REQUIRED ACTION -
Search the records for the string "have" and return each line that has it.

EXTRACTED MATERIAL -
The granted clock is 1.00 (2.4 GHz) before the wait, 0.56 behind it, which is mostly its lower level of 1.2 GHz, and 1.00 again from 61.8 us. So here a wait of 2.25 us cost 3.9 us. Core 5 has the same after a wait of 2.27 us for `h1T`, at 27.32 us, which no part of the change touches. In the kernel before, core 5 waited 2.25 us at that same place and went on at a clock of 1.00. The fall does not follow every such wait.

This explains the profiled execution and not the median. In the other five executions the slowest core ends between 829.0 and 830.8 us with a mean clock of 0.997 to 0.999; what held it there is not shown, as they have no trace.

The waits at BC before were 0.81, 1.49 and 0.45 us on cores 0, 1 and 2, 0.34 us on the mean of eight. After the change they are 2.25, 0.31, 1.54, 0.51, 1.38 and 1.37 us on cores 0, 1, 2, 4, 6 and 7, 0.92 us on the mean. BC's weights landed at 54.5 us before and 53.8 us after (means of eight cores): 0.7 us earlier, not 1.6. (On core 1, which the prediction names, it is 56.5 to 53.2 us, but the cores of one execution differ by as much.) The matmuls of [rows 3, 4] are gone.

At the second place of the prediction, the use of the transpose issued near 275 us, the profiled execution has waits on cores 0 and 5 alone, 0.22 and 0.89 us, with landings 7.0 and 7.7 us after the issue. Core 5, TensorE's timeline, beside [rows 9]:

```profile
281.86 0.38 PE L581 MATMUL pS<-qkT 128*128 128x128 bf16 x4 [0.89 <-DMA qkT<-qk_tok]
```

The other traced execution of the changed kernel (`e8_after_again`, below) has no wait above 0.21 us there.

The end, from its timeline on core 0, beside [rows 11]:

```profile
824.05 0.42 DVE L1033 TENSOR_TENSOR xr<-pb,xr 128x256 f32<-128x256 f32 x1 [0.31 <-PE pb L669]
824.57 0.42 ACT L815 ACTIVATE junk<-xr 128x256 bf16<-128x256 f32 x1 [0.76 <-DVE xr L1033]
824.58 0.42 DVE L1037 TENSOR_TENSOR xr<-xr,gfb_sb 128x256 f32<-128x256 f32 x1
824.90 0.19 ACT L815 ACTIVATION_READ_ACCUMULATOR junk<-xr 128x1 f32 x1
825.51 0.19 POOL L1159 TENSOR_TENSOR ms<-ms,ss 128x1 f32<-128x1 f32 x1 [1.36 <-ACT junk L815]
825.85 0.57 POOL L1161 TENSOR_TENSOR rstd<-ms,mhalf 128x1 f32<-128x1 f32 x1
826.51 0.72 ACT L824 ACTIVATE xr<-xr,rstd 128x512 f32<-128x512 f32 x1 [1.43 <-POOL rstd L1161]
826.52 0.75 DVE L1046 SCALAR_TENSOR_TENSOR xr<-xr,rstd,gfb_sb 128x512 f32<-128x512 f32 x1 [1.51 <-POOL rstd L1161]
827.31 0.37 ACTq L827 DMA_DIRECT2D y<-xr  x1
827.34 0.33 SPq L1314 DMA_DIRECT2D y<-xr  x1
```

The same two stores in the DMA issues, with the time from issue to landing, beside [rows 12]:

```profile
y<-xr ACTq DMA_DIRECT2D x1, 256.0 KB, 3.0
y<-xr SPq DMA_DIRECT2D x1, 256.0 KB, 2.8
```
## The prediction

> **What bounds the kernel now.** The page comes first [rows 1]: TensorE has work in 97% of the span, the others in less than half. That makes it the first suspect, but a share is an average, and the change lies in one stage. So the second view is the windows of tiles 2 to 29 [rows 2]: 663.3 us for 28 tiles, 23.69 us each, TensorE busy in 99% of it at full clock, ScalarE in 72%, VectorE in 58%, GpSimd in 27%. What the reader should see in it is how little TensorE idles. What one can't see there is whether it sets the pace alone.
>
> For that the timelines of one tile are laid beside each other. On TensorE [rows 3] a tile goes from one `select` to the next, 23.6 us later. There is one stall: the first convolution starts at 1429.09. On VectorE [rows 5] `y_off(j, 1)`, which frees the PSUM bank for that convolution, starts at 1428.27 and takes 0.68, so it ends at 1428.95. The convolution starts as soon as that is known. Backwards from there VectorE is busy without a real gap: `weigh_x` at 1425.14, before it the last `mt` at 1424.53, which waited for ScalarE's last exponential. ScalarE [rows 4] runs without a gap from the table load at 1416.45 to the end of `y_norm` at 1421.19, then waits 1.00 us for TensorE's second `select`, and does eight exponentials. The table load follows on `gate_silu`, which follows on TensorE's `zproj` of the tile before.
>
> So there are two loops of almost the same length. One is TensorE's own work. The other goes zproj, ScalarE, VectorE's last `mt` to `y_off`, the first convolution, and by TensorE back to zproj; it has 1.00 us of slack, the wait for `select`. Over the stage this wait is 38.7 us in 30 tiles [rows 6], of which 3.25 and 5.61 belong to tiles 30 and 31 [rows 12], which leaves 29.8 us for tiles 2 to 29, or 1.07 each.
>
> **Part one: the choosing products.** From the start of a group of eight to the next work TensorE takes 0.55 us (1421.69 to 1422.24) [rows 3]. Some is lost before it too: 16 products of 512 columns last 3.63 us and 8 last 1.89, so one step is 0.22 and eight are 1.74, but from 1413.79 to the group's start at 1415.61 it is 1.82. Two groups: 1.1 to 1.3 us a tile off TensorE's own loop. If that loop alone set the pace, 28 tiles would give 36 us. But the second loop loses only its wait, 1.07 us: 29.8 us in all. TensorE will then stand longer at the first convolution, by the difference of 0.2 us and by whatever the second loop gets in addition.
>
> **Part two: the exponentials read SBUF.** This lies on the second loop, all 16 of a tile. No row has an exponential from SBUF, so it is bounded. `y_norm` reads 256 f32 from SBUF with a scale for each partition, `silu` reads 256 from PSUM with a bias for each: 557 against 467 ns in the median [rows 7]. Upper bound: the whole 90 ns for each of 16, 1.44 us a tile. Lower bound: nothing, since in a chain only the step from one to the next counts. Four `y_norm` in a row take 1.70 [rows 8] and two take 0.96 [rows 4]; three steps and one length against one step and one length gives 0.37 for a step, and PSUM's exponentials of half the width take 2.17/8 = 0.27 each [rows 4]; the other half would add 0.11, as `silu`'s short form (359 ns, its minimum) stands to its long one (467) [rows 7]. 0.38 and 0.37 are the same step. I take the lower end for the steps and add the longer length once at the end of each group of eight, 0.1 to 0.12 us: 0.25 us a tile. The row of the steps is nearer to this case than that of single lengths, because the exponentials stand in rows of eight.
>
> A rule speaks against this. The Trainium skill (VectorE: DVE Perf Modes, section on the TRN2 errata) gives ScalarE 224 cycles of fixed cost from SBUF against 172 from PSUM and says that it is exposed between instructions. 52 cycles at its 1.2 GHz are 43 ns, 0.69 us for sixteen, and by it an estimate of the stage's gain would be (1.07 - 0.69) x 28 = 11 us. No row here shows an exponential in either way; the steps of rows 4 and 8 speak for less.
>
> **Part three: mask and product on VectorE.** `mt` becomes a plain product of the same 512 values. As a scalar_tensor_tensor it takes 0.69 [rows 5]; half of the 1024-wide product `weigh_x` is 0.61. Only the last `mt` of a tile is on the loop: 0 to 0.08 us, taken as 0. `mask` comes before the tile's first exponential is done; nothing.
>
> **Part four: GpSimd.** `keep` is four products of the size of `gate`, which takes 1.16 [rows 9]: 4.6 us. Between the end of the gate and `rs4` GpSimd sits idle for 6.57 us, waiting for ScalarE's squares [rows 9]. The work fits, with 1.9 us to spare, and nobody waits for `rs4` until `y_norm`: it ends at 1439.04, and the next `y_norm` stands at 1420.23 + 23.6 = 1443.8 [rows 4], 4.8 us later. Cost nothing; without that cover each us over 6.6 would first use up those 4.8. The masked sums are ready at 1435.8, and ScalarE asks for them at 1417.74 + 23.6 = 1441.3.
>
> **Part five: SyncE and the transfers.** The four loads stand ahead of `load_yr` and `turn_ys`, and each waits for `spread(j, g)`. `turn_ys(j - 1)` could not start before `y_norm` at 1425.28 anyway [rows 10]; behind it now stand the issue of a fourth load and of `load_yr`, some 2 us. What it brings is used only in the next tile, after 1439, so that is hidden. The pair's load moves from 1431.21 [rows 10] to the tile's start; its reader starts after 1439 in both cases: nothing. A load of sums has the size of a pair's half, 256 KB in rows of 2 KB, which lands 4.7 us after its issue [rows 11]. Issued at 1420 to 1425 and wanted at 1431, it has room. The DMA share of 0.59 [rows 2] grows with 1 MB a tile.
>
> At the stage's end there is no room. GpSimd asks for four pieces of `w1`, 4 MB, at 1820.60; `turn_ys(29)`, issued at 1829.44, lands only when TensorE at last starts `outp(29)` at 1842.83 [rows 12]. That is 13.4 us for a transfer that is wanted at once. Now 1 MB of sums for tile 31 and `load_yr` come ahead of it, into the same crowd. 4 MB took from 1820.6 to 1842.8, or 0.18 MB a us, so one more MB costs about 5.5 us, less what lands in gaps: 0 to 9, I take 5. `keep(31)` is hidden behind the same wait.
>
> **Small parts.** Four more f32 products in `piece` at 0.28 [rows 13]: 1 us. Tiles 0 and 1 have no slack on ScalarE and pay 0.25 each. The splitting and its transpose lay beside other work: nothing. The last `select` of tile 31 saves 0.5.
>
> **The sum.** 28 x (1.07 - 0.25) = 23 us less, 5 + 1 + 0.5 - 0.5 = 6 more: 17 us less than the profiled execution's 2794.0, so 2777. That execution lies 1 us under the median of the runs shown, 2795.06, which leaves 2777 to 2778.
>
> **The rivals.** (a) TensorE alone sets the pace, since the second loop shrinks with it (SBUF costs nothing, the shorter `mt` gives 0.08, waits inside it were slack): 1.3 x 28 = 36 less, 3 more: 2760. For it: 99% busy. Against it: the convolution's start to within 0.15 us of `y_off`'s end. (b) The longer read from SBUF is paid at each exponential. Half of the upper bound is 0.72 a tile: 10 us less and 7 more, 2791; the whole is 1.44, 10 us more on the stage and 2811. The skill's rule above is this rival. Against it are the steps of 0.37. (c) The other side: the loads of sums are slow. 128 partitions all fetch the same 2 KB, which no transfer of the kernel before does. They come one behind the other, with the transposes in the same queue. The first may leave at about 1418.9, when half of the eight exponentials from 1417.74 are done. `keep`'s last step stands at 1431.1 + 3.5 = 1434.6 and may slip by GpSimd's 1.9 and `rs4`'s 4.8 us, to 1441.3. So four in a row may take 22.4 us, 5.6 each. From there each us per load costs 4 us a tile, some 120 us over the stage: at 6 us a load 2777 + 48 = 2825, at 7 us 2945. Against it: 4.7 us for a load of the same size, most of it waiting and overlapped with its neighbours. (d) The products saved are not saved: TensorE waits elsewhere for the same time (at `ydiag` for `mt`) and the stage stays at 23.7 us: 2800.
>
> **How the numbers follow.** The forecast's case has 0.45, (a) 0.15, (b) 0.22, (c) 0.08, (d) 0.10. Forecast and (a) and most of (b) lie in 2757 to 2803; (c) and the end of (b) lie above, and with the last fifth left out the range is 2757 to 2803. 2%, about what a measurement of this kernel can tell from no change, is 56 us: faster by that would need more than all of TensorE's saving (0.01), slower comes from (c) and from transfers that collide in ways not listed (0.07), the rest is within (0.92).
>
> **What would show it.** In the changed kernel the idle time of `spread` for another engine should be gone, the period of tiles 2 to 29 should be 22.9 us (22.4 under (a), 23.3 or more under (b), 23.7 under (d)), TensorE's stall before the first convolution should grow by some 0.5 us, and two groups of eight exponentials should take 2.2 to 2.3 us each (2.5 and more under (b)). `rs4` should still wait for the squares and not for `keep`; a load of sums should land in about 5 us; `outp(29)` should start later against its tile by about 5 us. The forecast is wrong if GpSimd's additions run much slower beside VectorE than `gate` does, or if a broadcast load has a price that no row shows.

RESPONSE -
This explains the profiled execution and not the median. In the other five executions the slowest core ends between 829.0 and 830.8 us with a mean clock of 0.997 to 0.999; what held it there is not shown, as they have no trace.
> **Small parts.** Four more f32 products in `piece` at 0.28 [rows 13]: 1 us. Tiles 0 and 1 have no slack on ScalarE and pay 0.25 each. The splitting and its transpose lay beside other work: nothing. The last `select` of tile 31 saves 0.5.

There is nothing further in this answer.